Records for the task.
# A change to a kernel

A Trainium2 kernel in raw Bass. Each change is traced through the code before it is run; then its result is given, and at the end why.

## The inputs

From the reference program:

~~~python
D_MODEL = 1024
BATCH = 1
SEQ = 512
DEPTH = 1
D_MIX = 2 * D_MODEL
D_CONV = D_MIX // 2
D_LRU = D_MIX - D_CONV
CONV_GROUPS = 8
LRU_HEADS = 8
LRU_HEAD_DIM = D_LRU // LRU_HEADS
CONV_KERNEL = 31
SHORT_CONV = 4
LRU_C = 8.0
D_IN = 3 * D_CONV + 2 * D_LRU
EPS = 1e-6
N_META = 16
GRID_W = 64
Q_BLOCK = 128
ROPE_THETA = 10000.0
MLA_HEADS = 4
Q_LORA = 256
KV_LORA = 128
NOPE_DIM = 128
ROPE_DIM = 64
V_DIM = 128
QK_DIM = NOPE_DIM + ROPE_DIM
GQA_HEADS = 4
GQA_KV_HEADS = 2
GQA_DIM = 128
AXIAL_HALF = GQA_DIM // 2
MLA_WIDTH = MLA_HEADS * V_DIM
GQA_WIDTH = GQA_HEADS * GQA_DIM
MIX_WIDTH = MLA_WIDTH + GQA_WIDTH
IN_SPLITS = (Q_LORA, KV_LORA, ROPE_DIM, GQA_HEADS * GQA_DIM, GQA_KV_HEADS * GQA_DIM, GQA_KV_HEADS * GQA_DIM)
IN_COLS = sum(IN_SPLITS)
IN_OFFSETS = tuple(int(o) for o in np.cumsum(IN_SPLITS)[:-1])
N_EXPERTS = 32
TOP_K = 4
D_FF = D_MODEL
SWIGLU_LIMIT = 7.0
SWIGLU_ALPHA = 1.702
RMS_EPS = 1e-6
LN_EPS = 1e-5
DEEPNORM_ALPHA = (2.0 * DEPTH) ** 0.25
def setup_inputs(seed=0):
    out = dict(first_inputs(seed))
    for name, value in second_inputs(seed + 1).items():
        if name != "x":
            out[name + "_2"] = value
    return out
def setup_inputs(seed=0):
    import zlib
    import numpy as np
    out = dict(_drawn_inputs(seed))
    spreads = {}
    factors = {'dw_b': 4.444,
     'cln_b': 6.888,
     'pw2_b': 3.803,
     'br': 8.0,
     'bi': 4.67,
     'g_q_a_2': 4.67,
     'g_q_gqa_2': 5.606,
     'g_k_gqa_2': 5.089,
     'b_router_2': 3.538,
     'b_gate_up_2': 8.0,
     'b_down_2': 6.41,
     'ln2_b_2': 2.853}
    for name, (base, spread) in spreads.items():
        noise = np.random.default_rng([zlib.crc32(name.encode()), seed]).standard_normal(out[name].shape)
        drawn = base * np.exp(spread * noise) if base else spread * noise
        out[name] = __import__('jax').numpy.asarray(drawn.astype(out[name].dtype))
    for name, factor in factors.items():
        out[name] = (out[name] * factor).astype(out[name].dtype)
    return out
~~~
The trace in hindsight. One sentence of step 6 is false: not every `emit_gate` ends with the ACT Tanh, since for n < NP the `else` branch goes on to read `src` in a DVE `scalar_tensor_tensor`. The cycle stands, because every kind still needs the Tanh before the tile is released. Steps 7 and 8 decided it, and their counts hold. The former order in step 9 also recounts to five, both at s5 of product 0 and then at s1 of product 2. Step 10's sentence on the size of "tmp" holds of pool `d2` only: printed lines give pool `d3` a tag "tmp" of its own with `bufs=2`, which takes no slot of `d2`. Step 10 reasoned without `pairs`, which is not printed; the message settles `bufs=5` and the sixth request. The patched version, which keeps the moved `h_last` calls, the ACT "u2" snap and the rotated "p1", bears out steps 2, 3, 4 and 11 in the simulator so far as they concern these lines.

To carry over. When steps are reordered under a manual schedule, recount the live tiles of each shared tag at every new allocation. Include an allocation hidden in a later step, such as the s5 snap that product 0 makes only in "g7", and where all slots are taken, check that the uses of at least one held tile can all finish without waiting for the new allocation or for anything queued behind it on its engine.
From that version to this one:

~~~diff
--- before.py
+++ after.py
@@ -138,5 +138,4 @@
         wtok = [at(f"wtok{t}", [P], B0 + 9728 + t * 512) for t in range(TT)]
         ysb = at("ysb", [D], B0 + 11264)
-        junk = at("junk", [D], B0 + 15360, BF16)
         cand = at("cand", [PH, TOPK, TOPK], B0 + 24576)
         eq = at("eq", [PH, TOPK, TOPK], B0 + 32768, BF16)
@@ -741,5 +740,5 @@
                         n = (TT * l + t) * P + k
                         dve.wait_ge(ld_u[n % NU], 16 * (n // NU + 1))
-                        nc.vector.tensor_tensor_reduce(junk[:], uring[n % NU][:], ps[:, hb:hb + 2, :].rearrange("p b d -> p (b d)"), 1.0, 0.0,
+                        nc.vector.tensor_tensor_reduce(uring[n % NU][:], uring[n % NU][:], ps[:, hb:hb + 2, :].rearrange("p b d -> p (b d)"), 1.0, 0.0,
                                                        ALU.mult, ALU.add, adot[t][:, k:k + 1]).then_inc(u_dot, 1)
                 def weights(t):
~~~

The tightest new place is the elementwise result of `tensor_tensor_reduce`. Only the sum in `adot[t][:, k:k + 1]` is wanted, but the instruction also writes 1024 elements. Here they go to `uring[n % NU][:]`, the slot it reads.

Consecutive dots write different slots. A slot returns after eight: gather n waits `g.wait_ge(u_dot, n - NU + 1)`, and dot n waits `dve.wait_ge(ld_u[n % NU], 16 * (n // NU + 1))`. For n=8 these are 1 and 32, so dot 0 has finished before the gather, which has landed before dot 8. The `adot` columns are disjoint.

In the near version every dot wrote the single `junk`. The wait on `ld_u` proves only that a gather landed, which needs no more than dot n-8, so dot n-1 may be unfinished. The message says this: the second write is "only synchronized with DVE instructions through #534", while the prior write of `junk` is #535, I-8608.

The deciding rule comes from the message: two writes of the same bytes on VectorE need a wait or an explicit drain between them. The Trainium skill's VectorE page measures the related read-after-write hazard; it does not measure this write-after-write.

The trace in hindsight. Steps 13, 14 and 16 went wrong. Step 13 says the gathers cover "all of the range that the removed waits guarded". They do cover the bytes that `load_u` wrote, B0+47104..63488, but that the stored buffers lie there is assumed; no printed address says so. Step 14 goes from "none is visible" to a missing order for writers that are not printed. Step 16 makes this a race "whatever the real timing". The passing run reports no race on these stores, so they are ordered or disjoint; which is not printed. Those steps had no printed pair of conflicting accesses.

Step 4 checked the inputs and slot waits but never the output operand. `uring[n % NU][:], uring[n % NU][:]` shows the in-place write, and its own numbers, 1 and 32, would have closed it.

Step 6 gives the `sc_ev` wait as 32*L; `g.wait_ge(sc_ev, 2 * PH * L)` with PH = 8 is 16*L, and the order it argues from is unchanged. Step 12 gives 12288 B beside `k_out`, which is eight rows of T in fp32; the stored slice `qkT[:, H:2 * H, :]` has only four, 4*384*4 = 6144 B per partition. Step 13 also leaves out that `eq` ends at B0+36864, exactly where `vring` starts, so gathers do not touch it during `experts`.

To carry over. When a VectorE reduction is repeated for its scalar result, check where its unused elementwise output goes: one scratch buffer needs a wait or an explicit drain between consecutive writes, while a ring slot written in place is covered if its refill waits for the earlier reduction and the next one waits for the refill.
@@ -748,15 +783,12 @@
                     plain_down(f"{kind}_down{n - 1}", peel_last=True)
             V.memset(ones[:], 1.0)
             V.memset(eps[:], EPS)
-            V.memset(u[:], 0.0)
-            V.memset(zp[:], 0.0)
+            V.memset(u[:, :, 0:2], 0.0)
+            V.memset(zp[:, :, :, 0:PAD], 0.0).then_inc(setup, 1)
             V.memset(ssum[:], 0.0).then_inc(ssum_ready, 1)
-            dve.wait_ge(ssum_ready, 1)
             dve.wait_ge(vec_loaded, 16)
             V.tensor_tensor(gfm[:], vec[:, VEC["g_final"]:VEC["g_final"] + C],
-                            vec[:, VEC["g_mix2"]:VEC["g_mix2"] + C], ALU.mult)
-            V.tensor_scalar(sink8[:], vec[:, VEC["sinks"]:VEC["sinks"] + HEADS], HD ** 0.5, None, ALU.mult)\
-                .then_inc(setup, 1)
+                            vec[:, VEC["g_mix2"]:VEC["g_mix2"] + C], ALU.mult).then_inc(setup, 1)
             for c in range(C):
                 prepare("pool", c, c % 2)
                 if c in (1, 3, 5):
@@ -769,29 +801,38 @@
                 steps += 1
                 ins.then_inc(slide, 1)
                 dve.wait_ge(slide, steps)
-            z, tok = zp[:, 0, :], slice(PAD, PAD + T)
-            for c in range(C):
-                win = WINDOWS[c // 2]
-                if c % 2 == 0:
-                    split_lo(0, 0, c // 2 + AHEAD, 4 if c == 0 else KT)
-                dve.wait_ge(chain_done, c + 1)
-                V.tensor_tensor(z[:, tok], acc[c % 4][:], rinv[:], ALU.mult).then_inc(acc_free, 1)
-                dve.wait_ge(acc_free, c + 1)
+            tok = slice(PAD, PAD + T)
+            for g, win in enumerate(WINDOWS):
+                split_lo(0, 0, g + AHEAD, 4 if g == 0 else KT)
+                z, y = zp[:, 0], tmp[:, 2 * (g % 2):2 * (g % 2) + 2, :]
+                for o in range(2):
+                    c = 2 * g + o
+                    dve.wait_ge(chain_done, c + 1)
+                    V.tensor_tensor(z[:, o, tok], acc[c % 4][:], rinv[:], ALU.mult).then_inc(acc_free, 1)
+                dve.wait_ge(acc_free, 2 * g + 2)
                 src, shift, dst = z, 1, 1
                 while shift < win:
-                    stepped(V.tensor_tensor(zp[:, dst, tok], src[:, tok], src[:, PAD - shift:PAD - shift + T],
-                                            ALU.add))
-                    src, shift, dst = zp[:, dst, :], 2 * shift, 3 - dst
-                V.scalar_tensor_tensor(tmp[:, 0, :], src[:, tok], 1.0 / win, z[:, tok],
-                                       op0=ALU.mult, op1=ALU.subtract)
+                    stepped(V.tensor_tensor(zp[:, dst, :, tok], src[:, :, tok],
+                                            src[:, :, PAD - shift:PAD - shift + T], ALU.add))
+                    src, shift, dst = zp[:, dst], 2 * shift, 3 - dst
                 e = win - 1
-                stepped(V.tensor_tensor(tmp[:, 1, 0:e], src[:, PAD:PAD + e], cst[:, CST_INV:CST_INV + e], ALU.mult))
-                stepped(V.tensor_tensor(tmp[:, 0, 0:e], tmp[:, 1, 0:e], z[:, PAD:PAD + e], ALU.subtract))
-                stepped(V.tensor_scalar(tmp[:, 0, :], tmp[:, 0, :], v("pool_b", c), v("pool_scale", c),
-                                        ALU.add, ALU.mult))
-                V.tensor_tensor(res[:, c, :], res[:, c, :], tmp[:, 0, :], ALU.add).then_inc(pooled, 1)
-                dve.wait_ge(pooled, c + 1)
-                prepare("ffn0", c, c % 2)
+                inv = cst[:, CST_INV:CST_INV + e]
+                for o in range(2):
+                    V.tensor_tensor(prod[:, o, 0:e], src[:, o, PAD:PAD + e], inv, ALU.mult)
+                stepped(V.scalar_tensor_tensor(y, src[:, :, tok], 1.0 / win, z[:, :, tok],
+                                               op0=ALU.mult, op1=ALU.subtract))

Task instructions.
Whenever the word "astype" shows up in a line of the entries, list that line.

Output for this exercise.
        out[name] = __import__('jax').numpy.asarray(drawn.astype(out[name].dtype))
        out[name] = (out[name] * factor).astype(out[name].dtype)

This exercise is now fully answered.